> _Work required_
State the number of lines with "transposed" in the listing, leaving out everything else.

> _Records supplied_
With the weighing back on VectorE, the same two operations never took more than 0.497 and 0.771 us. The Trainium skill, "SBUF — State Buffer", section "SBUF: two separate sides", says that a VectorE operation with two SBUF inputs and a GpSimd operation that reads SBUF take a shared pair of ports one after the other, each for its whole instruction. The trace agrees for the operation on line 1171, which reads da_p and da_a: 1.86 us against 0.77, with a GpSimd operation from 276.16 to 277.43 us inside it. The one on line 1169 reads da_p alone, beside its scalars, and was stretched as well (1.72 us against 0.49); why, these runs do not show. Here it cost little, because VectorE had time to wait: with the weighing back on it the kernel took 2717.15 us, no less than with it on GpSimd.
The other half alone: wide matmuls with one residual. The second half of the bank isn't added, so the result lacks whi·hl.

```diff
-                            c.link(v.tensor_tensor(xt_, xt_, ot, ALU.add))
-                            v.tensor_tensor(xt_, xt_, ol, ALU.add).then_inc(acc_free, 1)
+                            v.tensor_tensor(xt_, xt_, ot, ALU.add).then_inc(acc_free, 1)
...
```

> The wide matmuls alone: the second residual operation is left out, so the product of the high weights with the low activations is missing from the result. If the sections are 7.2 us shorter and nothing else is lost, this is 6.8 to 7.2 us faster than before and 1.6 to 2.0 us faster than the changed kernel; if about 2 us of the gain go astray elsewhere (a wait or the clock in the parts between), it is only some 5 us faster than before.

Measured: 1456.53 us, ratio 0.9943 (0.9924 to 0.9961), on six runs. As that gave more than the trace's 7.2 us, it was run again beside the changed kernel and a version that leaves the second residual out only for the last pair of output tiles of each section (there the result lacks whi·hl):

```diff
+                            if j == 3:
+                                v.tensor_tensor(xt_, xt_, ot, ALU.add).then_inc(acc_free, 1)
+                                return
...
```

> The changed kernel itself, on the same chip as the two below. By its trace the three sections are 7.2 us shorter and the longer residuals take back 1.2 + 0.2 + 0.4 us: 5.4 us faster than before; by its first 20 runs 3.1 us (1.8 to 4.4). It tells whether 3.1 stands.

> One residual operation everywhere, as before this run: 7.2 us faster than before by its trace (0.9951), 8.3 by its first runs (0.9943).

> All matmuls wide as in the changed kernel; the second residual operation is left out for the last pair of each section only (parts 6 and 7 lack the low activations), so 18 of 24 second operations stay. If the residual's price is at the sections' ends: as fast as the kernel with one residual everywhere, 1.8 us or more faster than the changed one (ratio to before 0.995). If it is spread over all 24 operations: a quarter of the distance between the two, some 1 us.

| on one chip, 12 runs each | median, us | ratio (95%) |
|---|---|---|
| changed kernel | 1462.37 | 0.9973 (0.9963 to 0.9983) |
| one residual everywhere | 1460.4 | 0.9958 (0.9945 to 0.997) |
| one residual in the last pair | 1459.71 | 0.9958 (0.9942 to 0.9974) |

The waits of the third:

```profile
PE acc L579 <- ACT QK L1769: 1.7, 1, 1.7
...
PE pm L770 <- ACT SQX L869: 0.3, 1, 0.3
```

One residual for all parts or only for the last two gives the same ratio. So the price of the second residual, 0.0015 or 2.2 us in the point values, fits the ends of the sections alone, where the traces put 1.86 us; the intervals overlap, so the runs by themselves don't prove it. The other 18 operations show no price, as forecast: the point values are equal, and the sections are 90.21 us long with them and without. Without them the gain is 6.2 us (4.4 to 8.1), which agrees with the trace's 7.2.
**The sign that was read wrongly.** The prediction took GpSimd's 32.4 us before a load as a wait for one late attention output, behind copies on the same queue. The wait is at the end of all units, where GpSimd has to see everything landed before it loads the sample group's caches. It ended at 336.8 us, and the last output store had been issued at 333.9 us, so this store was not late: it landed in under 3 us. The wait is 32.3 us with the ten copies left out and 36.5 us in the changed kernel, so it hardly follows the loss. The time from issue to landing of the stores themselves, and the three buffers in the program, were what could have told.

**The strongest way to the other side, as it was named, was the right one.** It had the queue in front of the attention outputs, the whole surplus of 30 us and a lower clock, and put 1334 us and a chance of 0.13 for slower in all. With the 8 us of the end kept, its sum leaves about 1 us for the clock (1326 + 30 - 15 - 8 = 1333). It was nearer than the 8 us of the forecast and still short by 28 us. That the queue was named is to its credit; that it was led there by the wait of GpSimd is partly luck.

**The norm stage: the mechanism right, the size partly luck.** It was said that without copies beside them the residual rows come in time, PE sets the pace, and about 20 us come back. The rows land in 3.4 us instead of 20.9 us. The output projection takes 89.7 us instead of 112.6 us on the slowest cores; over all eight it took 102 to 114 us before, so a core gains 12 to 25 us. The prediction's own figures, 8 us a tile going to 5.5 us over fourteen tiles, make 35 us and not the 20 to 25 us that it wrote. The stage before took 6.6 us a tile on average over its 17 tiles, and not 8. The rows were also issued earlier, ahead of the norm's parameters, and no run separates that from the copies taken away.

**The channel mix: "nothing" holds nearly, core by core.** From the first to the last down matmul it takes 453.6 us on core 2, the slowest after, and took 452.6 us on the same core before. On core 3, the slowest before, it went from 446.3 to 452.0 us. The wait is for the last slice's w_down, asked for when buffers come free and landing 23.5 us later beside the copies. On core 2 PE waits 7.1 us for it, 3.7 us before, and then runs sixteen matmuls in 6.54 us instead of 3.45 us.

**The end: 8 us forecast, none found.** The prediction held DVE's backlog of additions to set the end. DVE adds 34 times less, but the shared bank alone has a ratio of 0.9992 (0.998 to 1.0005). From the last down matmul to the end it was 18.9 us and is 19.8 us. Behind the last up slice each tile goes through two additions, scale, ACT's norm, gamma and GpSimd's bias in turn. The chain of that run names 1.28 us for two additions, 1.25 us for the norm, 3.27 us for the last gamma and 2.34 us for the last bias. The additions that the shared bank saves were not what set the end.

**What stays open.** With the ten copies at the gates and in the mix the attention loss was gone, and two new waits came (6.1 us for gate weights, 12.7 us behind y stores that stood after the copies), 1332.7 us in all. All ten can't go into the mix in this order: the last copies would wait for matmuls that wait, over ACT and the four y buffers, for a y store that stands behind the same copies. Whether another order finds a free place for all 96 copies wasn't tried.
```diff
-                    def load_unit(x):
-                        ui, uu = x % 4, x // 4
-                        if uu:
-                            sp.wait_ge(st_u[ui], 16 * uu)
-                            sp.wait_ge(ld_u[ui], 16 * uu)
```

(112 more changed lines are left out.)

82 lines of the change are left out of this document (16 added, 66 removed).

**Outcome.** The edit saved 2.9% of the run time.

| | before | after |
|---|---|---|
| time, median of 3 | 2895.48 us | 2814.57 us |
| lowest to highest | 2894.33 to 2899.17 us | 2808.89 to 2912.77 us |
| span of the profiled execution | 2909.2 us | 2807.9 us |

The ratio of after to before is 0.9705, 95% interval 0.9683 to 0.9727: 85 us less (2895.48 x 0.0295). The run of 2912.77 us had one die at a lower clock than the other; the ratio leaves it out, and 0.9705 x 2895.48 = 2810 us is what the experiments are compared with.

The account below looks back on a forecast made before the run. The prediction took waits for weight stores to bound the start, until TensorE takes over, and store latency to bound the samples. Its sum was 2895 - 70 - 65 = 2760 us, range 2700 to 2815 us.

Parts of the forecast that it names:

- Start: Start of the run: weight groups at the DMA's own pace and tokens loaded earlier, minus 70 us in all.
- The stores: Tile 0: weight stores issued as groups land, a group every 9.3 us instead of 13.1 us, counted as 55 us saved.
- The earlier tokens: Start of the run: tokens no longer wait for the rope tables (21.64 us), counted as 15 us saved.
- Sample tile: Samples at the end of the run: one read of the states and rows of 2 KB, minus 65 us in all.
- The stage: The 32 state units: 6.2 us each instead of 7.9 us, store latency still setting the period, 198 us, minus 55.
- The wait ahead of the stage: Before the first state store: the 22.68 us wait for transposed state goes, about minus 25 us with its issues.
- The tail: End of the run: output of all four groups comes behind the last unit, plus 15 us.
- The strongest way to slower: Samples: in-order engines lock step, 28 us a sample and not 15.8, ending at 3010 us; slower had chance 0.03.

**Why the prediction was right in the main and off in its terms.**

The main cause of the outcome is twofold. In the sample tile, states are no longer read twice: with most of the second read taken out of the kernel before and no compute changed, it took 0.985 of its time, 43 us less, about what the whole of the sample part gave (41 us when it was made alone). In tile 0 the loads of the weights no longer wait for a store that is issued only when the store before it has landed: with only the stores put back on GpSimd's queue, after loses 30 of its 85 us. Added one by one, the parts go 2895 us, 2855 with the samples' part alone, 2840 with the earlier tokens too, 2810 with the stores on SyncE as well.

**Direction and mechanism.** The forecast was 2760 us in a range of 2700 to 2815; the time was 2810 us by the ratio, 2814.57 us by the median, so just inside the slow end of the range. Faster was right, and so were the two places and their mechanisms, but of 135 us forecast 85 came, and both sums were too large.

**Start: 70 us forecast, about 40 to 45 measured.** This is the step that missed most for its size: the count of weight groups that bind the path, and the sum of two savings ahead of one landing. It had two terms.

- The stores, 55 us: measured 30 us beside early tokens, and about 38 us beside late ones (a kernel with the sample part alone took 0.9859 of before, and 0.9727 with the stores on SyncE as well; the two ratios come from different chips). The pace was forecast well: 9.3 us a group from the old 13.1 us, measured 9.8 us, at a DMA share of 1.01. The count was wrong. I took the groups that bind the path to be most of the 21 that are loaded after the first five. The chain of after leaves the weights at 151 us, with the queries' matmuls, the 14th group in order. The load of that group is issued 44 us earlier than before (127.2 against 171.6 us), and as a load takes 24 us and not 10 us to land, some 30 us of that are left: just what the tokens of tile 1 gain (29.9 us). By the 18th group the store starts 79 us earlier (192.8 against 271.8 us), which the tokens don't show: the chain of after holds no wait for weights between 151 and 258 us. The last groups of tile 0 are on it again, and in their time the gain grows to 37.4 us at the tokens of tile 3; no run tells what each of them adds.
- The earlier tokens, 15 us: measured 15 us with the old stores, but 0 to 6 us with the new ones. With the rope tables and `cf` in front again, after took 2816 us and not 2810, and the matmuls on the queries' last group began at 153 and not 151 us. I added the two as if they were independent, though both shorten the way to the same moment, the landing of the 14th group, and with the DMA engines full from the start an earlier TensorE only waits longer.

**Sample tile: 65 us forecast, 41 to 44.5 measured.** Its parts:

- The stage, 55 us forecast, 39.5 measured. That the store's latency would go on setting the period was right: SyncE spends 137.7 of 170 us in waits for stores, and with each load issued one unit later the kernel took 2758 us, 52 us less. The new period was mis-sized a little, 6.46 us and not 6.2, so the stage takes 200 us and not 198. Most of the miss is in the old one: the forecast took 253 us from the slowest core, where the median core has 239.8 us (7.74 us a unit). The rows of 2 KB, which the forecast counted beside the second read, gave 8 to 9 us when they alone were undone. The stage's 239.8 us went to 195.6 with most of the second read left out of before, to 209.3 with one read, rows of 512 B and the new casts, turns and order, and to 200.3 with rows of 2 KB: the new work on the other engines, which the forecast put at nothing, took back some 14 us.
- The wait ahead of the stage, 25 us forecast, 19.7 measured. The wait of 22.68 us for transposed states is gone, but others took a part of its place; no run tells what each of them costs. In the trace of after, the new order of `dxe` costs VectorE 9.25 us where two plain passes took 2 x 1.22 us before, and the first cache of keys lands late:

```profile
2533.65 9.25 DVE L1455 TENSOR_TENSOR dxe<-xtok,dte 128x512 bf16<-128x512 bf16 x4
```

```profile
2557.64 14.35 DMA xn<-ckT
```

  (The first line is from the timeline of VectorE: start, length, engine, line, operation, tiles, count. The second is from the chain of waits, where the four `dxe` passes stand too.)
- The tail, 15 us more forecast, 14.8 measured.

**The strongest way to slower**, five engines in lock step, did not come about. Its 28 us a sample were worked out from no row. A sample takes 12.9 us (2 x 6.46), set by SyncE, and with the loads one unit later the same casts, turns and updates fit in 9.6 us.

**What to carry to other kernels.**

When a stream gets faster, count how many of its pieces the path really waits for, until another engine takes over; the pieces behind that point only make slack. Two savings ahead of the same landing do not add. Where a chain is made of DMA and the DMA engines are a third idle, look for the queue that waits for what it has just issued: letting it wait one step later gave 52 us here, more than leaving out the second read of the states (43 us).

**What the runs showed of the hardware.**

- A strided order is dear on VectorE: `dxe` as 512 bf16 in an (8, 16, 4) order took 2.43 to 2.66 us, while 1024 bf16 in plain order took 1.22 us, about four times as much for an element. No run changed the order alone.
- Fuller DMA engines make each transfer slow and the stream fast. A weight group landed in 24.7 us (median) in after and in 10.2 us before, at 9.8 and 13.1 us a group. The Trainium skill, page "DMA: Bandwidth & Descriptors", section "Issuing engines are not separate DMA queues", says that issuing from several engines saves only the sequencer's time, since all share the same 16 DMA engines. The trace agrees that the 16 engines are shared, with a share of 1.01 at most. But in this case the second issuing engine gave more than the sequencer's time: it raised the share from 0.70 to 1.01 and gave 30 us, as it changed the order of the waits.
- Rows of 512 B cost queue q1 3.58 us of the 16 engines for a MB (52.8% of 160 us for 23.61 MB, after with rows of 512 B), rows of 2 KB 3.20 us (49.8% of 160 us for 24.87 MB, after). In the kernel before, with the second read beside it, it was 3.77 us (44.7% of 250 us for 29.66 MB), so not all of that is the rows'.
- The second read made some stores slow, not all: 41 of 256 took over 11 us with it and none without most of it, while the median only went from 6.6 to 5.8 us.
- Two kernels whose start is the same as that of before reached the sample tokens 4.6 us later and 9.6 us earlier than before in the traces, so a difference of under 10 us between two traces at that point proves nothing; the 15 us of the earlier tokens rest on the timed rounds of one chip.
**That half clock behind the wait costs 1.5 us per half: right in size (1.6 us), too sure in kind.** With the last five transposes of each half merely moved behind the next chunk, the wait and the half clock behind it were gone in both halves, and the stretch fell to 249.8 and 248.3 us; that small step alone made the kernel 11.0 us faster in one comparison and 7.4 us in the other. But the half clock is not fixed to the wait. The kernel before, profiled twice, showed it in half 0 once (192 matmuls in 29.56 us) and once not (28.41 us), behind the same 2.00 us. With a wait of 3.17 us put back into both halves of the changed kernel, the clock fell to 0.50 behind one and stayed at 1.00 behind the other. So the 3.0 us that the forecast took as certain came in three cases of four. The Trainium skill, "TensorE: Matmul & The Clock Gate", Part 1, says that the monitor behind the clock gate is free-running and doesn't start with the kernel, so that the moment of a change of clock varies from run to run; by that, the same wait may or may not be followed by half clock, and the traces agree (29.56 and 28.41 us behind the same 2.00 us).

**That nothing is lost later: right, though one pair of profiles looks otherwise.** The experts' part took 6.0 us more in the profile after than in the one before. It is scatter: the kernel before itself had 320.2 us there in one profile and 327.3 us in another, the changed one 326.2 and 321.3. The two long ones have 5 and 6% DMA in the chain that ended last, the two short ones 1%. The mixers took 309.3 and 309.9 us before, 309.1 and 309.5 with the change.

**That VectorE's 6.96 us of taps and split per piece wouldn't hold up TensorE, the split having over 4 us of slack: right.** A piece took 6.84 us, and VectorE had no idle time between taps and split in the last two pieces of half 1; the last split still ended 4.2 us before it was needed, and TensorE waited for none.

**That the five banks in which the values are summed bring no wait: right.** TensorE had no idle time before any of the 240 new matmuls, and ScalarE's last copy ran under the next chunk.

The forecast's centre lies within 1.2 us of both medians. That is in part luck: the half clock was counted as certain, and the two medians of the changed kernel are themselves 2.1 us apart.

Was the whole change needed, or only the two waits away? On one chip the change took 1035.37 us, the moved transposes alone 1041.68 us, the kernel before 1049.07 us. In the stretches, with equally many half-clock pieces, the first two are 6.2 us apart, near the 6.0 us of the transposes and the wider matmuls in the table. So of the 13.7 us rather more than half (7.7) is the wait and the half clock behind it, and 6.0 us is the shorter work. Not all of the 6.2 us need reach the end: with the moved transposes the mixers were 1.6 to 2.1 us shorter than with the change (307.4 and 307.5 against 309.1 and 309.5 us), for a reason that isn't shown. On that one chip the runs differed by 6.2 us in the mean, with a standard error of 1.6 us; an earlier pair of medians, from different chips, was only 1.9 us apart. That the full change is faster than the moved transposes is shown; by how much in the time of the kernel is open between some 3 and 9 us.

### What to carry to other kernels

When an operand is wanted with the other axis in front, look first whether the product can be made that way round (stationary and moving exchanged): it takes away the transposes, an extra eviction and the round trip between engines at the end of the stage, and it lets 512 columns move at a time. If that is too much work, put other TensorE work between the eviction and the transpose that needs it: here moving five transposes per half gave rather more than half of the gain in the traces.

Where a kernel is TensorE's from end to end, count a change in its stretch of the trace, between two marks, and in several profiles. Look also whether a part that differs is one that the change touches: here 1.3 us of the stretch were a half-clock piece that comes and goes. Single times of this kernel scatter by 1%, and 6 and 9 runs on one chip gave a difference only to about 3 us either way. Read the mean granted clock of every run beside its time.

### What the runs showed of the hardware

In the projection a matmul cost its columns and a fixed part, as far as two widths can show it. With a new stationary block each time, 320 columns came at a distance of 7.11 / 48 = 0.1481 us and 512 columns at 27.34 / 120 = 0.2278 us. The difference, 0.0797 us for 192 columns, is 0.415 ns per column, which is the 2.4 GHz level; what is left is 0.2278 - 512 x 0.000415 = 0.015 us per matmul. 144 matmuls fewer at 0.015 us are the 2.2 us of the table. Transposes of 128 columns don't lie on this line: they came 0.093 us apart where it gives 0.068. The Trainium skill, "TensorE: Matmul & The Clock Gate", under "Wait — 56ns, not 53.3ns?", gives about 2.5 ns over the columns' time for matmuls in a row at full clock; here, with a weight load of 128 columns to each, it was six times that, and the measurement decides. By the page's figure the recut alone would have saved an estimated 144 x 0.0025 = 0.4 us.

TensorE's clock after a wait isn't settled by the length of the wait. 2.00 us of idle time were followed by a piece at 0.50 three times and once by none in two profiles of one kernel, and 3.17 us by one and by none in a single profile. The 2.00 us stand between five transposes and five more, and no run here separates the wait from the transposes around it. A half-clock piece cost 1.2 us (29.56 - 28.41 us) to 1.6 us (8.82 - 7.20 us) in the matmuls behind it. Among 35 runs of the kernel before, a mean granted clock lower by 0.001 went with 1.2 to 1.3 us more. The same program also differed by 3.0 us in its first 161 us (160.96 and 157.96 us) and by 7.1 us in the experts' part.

> _Solution for this problem_
2